▸ Provided material
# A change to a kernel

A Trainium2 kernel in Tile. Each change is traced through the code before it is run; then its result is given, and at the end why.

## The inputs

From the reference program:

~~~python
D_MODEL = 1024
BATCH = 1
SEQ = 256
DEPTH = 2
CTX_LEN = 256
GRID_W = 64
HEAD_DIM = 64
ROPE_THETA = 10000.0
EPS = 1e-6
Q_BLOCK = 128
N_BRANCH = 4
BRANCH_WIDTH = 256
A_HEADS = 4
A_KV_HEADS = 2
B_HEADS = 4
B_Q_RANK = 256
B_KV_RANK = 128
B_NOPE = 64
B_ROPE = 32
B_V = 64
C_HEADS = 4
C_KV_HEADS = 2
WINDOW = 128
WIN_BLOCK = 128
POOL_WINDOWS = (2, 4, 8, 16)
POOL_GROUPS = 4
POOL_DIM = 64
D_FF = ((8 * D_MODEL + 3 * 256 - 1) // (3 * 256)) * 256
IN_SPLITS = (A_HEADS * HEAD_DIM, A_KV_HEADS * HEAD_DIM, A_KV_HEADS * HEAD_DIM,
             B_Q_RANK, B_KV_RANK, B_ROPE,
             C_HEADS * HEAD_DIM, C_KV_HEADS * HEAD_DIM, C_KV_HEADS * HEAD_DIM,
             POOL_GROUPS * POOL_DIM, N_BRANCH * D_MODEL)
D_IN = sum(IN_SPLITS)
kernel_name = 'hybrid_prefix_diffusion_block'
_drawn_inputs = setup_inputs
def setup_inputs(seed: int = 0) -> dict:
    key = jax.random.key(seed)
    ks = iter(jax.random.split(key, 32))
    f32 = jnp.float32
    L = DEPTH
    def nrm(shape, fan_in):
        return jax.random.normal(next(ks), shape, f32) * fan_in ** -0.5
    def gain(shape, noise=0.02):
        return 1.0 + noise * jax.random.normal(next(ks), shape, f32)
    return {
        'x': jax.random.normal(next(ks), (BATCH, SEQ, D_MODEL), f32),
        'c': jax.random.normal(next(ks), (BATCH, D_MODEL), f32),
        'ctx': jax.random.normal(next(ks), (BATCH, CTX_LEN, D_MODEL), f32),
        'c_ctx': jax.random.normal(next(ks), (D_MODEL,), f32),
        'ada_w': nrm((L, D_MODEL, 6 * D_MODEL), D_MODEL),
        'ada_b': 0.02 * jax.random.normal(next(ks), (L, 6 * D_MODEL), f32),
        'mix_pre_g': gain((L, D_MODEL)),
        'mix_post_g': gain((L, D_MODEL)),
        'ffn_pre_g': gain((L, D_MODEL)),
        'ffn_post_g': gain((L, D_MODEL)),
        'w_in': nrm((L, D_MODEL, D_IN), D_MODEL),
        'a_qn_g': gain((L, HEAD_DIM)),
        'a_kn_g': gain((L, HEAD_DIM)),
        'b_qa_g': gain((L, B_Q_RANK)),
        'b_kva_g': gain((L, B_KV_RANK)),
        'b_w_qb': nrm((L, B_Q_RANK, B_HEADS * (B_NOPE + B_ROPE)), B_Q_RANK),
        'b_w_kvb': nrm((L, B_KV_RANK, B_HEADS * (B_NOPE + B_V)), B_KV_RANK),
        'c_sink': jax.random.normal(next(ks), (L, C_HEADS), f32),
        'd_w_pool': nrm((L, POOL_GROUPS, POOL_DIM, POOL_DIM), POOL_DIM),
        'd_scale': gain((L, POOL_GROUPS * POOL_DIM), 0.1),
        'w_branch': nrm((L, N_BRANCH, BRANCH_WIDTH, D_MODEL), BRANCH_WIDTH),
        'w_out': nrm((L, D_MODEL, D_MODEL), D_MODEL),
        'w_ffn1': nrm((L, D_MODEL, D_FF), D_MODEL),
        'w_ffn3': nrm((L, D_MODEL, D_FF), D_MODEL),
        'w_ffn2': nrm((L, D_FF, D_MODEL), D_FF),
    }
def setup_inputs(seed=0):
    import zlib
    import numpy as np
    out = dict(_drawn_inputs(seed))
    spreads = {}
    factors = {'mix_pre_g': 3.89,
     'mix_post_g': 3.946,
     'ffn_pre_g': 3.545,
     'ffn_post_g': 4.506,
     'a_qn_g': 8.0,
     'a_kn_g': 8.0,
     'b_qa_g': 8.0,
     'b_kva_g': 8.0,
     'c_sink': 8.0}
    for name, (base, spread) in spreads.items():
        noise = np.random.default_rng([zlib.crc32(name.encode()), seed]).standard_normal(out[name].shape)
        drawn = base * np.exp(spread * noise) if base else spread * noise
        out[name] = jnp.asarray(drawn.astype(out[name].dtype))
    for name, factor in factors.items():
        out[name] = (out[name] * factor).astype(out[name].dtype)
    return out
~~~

▸ What the task asks
Return every record above. Copy each one exactly.

▸ Exercise output
# A change to a kernel

A Trainium2 kernel in Tile. Each change is traced through the code before it is run; then its result is given, and at the end why.

## The inputs

From the reference program:

~~~python
D_MODEL = 1024
BATCH = 1
SEQ = 256
DEPTH = 2
CTX_LEN = 256
GRID_W = 64
HEAD_DIM = 64
ROPE_THETA = 10000.0
EPS = 1e-6
Q_BLOCK = 128
N_BRANCH = 4
BRANCH_WIDTH = 256
A_HEADS = 4
A_KV_HEADS = 2
B_HEADS = 4
B_Q_RANK = 256
B_KV_RANK = 128
B_NOPE = 64
B_ROPE = 32
B_V = 64
C_HEADS = 4
C_KV_HEADS = 2
WINDOW = 128
WIN_BLOCK = 128
POOL_WINDOWS = (2, 4, 8, 16)
POOL_GROUPS = 4
POOL_DIM = 64
D_FF = ((8 * D_MODEL + 3 * 256 - 1) // (3 * 256)) * 256
IN_SPLITS = (A_HEADS * HEAD_DIM, A_KV_HEADS * HEAD_DIM, A_KV_HEADS * HEAD_DIM,
             B_Q_RANK, B_KV_RANK, B_ROPE,
             C_HEADS * HEAD_DIM, C_KV_HEADS * HEAD_DIM, C_KV_HEADS * HEAD_DIM,
             POOL_GROUPS * POOL_DIM, N_BRANCH * D_MODEL)
D_IN = sum(IN_SPLITS)
kernel_name = 'hybrid_prefix_diffusion_block'
_drawn_inputs = setup_inputs
def setup_inputs(seed: int = 0) -> dict:
    key = jax.random.key(seed)
    ks = iter(jax.random.split(key, 32))
    f32 = jnp.float32
    L = DEPTH
    def nrm(shape, fan_in):
        return jax.random.normal(next(ks), shape, f32) * fan_in ** -0.5
    def gain(shape, noise=0.02):
        return 1.0 + noise * jax.random.normal(next(ks), shape, f32)
    return {
        'x': jax.random.normal(next(ks), (BATCH, SEQ, D_MODEL), f32),
        'c': jax.random.normal(next(ks), (BATCH, D_MODEL), f32),
        'ctx': jax.random.normal(next(ks), (BATCH, CTX_LEN, D_MODEL), f32),
        'c_ctx': jax.random.normal(next(ks), (D_MODEL,), f32),
        'ada_w': nrm((L, D_MODEL, 6 * D_MODEL), D_MODEL),
        'ada_b': 0.02 * jax.random.normal(next(ks), (L, 6 * D_MODEL), f32),
        'mix_pre_g': gain((L, D_MODEL)),
        'mix_post_g': gain((L, D_MODEL)),
        'ffn_pre_g': gain((L, D_MODEL)),
        'ffn_post_g': gain((L, D_MODEL)),
        'w_in': nrm((L, D_MODEL, D_IN), D_MODEL),
        'a_qn_g': gain((L, HEAD_DIM)),
        'a_kn_g': gain((L, HEAD_DIM)),
        'b_qa_g': gain((L, B_Q_RANK)),
        'b_kva_g': gain((L, B_KV_RANK)),
        'b_w_qb': nrm((L, B_Q_RANK, B_HEADS * (B_NOPE + B_ROPE)), B_Q_RANK),
        'b_w_kvb': nrm((L, B_KV_RANK, B_HEADS * (B_NOPE + B_V)), B_KV_RANK),
        'c_sink': jax.random.normal(next(ks), (L, C_HEADS), f32),
        'd_w_pool': nrm((L, POOL_GROUPS, POOL_DIM, POOL_DIM), POOL_DIM),
        'd_scale': gain((L, POOL_GROUPS * POOL_DIM), 0.1),
        'w_branch': nrm((L, N_BRANCH, BRANCH_WIDTH, D_MODEL), BRANCH_WIDTH),
        'w_out': nrm((L, D_MODEL, D_MODEL), D_MODEL),
        'w_ffn1': nrm((L, D_MODEL, D_FF), D_MODEL),
        'w_ffn3': nrm((L, D_MODEL, D_FF), D_MODEL),
        'w_ffn2': nrm((L, D_FF, D_MODEL), D_FF),
    }
def setup_inputs(seed=0):
    import zlib
    import numpy as np
    out = dict(_drawn_inputs(seed))
    spreads = {}
    factors = {'mix_pre_g': 3.89,
     'mix_post_g': 3.946,
     'ffn_pre_g': 3.545,
     'ffn_post_g': 4.506,
     'a_qn_g': 8.0,
     'a_kn_g': 8.0,
     'b_qa_g': 8.0,
     'b_kva_g': 8.0,
     'c_sink': 8.0}
    for name, (base, spread) in spreads.items():
        noise = np.random.default_rng([zlib.crc32(name.encode()), seed]).standard_normal(out[name].shape)
        drawn = base * np.exp(spread * noise) if base else spread * noise
        out[name] = jnp.asarray(drawn.astype(out[name].dtype))
    for name, factor in factors.items():
        out[name] = (out[name] * factor).astype(out[name].dtype)
    return out
~~~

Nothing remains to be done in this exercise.